> **Work order**:
Given the material below, return only the lines starting at the line with "transpose_q(0, 3)" and ending at the line with "at(g2_scaled, 2 * s + 2))", exactly as they appear.

> **The input**:
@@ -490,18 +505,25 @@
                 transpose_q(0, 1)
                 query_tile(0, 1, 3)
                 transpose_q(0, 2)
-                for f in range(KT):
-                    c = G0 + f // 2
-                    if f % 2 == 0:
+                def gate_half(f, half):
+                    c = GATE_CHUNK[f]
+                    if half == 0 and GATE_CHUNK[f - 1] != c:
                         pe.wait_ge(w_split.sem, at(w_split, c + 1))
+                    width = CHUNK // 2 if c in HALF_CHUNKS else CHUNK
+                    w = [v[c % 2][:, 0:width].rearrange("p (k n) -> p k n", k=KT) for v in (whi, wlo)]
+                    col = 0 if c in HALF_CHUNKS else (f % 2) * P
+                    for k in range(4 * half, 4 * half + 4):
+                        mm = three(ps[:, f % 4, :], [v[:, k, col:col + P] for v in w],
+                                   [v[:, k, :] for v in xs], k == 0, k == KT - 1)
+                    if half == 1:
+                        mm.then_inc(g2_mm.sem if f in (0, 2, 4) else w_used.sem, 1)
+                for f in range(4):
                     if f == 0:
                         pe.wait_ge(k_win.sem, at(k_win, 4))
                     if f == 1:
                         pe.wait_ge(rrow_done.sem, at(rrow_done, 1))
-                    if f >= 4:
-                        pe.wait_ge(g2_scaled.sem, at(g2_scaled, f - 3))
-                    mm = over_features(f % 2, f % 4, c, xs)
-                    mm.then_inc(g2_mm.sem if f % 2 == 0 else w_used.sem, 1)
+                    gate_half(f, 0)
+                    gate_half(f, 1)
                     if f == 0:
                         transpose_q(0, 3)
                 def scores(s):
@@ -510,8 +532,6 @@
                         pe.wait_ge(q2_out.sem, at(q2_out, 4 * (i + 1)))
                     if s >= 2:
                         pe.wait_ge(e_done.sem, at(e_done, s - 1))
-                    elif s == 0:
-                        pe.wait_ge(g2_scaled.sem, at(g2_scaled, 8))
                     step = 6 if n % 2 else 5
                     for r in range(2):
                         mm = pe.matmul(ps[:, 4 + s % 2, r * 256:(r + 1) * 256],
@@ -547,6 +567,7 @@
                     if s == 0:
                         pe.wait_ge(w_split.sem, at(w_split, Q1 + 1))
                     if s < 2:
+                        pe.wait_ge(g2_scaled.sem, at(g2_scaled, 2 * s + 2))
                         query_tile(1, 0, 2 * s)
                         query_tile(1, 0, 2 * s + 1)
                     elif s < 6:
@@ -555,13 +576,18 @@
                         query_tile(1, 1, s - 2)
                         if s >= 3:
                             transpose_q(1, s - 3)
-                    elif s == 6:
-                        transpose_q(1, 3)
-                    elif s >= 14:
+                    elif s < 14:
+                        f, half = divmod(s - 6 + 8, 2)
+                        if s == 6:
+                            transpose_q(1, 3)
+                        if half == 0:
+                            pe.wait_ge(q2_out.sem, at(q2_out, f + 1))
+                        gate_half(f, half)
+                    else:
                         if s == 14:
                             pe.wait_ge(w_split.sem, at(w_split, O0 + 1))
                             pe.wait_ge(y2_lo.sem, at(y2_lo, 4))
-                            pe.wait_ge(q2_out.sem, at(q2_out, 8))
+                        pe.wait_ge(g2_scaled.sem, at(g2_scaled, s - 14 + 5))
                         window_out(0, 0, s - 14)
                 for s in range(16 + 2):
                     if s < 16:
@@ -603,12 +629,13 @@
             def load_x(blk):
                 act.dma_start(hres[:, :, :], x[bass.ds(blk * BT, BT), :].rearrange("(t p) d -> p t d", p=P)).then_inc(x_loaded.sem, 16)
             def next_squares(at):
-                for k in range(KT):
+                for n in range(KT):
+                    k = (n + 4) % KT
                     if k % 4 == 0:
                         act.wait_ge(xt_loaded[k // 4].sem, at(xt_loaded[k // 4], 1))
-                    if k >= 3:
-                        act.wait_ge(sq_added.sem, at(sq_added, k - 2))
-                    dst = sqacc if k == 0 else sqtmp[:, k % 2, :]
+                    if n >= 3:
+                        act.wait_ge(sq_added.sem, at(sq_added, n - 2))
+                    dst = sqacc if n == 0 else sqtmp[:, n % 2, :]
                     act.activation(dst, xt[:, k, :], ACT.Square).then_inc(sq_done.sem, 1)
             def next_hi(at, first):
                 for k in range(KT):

> **Solution for this task**:
                         transpose_q(0, 3)
                 def scores(s):
@@ -510,8 +532,6 @@
                         pe.wait_ge(q2_out.sem, at(q2_out, 4 * (i + 1)))
                     if s >= 2:
                         pe.wait_ge(e_done.sem, at(e_done, s - 1))
-                    elif s == 0:
-                        pe.wait_ge(g2_scaled.sem, at(g2_scaled, 8))
                     step = 6 if n % 2 else 5
                     for r in range(2):
                         mm = pe.matmul(ps[:, 4 + s % 2, r * 256:(r + 1) * 256],
@@ -547,6 +567,7 @@
                     if s == 0:
                         pe.wait_ge(w_split.sem, at(w_split, Q1 + 1))
                     if s < 2:
+                        pe.wait_ge(g2_scaled.sem, at(g2_scaled, 2 * s + 2))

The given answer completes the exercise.